- [RECORDS]:
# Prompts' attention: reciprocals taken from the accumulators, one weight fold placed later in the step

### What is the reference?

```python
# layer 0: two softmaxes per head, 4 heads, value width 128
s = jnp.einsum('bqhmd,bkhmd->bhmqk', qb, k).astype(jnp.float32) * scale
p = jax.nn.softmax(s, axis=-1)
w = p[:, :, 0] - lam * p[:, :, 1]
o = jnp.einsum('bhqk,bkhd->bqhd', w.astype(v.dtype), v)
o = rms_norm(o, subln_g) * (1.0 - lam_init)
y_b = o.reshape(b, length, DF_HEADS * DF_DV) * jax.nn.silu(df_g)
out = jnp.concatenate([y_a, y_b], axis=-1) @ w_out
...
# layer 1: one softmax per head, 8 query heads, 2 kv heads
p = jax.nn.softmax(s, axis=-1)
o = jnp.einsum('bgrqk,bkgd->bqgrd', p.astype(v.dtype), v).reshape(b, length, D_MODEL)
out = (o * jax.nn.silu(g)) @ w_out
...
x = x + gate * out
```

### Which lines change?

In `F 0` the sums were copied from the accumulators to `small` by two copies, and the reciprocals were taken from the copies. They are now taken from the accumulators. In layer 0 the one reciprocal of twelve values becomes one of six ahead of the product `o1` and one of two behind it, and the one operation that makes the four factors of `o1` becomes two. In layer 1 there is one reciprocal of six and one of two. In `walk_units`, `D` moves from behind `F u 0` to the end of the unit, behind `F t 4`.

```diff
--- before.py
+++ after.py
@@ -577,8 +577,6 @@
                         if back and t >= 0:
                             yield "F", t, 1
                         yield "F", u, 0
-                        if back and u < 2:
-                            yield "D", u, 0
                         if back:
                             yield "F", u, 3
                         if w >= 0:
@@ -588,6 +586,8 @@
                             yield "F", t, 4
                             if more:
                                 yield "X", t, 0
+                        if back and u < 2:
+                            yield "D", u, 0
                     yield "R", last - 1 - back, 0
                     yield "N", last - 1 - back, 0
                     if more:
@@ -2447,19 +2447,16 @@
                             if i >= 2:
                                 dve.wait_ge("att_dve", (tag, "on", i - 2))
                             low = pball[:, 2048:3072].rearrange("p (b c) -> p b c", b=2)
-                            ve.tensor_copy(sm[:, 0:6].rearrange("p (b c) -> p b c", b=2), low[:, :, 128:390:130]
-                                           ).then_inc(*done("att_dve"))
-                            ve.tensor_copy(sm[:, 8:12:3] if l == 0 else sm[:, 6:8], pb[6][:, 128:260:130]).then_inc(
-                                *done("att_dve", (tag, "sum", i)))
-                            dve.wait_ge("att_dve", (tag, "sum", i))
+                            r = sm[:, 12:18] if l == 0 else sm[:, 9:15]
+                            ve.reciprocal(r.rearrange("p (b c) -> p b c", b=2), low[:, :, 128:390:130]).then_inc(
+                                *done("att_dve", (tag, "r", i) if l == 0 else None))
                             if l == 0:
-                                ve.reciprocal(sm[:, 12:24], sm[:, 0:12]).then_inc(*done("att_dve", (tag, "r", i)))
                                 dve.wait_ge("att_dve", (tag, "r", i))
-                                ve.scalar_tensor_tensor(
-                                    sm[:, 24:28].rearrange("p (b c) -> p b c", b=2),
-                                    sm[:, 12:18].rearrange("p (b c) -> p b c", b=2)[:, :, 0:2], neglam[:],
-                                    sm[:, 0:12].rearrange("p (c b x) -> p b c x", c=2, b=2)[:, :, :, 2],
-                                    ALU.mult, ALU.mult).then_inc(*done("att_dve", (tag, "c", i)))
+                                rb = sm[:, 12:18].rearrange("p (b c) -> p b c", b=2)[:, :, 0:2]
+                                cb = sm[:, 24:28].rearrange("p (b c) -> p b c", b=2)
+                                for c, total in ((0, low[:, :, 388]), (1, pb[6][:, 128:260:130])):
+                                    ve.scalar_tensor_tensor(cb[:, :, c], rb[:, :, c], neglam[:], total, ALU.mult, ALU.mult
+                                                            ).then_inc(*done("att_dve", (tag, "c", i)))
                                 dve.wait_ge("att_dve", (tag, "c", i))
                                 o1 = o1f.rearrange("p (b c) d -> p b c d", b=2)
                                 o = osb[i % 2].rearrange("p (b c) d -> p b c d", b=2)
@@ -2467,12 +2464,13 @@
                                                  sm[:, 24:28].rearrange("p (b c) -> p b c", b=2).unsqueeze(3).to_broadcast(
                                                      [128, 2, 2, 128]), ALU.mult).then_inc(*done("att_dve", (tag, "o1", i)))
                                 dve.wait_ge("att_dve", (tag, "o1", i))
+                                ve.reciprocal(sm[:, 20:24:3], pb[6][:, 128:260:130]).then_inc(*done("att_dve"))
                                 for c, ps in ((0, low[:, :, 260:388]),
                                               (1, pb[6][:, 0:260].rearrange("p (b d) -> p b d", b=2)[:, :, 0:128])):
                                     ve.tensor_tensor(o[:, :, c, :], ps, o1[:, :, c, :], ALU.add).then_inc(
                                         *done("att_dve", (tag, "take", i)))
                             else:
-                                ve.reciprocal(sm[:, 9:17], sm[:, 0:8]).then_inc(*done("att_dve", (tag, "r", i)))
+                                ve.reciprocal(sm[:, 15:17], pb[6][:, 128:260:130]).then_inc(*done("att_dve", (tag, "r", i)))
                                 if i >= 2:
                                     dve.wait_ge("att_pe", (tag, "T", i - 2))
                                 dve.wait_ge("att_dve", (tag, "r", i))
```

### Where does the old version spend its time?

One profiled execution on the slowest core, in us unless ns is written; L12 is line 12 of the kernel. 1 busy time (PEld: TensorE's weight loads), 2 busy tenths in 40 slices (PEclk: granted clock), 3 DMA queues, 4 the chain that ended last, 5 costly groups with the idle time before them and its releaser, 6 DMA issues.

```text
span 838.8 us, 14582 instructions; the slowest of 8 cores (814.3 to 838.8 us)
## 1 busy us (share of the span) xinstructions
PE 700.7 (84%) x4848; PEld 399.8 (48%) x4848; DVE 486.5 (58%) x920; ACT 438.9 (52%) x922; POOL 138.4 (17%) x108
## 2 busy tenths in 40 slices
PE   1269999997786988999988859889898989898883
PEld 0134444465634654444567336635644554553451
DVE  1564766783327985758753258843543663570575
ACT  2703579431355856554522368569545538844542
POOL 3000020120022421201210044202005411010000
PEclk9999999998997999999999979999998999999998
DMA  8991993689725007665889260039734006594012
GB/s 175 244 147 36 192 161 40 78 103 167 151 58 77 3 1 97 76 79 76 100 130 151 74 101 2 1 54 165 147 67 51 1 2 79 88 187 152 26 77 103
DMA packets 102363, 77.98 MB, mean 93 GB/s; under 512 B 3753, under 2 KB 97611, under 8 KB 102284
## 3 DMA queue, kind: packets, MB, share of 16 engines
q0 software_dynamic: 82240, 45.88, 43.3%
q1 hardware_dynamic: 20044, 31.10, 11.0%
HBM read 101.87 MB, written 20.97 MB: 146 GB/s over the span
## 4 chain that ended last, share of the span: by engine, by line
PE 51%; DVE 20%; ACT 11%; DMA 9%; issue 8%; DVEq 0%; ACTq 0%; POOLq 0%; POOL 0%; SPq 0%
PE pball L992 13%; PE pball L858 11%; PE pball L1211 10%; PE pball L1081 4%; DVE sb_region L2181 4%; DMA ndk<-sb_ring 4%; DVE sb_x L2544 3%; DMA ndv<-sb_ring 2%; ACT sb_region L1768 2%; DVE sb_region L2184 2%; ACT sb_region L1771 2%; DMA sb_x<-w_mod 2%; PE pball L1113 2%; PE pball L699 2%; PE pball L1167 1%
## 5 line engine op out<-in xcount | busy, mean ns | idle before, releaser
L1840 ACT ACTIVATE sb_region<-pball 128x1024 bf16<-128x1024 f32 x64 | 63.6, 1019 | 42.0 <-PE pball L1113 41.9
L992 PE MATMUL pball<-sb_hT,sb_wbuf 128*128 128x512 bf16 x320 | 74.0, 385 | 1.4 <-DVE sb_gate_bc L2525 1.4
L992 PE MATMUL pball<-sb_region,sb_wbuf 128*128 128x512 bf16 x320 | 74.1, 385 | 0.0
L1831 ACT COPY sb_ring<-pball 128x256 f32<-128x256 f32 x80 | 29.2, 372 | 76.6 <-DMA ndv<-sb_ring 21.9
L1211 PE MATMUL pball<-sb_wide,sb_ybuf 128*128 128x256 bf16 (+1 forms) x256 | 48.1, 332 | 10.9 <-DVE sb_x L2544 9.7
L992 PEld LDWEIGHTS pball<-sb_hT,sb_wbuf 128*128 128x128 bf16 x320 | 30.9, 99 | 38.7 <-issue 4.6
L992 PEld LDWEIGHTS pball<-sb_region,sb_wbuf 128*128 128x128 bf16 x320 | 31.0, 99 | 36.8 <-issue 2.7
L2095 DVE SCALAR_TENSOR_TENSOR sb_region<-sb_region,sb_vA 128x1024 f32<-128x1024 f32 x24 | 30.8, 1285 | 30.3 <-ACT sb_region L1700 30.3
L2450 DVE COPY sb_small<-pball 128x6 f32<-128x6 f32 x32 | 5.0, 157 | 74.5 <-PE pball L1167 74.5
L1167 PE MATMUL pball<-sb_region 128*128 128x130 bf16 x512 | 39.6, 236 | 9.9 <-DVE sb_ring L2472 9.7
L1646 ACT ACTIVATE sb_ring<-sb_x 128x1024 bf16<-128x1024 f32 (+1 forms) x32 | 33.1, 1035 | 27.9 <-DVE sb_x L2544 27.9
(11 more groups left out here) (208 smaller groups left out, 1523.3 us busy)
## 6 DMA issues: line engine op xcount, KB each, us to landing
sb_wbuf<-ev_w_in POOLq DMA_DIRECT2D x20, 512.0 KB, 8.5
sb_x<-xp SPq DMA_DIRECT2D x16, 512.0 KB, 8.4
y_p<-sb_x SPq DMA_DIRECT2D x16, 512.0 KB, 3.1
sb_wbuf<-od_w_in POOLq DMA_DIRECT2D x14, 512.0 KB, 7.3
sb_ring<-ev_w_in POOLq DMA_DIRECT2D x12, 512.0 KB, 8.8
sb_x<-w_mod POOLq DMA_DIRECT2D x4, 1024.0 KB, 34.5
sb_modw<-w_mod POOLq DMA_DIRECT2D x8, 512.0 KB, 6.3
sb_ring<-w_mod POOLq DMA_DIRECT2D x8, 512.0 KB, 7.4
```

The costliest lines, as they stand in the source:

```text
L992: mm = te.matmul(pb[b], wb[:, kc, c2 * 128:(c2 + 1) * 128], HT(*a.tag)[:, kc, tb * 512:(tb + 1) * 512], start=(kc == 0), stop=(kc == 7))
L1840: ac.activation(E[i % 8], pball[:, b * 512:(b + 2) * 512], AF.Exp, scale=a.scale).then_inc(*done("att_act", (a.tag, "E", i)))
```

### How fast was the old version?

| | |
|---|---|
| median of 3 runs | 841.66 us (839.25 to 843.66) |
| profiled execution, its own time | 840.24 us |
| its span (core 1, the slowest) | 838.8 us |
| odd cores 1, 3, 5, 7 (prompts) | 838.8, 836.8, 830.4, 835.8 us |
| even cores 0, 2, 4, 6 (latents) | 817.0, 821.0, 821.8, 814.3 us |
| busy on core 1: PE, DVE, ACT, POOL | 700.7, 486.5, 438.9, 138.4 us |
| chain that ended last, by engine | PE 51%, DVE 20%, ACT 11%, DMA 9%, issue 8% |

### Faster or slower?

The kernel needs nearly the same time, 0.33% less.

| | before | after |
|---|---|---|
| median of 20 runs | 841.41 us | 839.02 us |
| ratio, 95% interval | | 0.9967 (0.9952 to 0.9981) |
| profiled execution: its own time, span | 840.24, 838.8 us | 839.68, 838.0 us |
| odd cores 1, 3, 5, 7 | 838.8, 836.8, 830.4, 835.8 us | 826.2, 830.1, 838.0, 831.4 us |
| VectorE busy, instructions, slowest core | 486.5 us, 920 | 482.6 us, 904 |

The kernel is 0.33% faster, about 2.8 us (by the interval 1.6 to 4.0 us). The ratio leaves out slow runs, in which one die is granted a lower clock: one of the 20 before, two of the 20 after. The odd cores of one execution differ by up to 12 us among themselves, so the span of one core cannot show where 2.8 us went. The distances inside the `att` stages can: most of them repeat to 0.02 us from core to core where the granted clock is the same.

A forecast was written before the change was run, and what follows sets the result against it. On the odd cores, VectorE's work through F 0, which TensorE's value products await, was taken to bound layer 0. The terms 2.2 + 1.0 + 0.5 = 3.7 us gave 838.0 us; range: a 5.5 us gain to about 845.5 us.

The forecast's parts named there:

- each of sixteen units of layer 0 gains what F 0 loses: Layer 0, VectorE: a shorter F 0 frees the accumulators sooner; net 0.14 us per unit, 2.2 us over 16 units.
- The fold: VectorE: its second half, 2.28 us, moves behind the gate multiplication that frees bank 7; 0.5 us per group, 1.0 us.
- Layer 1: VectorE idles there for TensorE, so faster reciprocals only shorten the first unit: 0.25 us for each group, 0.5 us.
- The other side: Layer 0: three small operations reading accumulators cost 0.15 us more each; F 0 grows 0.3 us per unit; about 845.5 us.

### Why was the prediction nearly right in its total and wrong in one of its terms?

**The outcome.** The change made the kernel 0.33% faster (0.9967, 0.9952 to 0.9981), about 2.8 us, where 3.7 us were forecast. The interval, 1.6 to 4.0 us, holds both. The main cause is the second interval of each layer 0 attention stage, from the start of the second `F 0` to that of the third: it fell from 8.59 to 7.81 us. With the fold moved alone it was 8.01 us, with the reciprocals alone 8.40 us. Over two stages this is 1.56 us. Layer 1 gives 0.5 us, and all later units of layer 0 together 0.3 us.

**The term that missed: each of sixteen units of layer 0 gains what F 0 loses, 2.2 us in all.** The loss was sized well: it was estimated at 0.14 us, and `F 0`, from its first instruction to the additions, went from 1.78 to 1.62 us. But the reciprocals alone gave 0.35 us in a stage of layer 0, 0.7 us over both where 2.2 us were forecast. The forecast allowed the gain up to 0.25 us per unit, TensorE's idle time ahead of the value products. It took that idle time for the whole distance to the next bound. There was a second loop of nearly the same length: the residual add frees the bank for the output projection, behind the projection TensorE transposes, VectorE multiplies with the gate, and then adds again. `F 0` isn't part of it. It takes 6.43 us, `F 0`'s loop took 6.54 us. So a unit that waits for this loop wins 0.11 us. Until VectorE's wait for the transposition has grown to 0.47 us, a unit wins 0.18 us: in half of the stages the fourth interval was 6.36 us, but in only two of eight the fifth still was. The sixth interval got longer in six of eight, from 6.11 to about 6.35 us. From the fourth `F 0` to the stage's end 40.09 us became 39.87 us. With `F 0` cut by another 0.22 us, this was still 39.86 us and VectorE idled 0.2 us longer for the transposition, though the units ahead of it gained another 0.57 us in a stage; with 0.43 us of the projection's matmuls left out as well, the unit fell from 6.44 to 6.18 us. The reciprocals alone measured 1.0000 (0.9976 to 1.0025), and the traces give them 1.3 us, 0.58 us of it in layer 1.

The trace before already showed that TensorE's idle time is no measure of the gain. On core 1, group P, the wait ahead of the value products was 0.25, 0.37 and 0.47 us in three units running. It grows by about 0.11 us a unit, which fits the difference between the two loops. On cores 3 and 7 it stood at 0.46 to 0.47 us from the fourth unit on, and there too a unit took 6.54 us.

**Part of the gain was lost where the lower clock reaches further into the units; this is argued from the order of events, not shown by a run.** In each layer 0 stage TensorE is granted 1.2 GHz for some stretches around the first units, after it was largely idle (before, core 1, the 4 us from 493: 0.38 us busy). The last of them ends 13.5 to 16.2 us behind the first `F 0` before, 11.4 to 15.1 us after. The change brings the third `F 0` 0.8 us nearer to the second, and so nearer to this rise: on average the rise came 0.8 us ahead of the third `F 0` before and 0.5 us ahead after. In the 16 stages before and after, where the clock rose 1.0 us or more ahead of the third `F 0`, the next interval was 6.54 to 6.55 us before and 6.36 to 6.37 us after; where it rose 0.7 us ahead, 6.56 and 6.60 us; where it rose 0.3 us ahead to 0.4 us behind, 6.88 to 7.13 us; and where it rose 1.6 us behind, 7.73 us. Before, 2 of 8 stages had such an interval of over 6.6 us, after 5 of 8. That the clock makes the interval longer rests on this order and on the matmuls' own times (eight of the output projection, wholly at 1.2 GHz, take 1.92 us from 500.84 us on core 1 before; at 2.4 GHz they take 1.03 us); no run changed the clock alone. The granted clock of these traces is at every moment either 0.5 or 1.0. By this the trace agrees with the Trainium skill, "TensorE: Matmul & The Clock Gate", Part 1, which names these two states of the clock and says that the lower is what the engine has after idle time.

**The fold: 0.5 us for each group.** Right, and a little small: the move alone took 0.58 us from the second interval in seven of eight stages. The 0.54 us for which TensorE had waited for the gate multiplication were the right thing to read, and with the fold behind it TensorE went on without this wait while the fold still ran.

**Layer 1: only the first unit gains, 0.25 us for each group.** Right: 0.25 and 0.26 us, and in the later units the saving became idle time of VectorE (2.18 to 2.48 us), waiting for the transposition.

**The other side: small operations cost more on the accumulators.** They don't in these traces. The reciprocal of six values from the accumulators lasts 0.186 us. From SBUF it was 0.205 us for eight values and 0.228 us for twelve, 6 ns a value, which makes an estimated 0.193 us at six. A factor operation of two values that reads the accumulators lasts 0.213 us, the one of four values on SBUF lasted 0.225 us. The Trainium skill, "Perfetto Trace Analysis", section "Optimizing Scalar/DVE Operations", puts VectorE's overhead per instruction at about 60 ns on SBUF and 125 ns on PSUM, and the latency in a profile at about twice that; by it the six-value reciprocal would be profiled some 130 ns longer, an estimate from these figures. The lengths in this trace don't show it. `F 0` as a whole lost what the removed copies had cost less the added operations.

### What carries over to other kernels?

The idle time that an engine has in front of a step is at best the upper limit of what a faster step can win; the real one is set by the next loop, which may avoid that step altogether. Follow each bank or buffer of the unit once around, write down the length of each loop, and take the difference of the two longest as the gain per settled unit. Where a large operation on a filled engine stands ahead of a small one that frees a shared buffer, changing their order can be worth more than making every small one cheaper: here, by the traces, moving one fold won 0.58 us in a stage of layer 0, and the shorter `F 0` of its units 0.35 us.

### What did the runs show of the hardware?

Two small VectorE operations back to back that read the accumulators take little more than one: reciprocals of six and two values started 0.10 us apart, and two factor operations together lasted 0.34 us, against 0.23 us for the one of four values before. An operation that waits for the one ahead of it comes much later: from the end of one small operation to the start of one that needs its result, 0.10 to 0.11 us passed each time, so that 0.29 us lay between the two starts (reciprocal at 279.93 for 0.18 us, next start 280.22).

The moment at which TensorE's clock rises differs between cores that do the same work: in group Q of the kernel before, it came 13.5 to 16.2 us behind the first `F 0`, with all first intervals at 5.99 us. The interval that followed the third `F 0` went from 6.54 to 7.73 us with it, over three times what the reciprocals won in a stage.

- [TASK]: Identify every line above with the string "dtype" in it. Copy those lines.

- [TASK RESULT]:
o = jnp.einsum('bhqk,bkhd->bqhd', w.astype(v.dtype), v)
o = jnp.einsum('bgrqk,bkgd->bqgrd', p.astype(v.dtype), v).reshape(b, length, D_MODEL)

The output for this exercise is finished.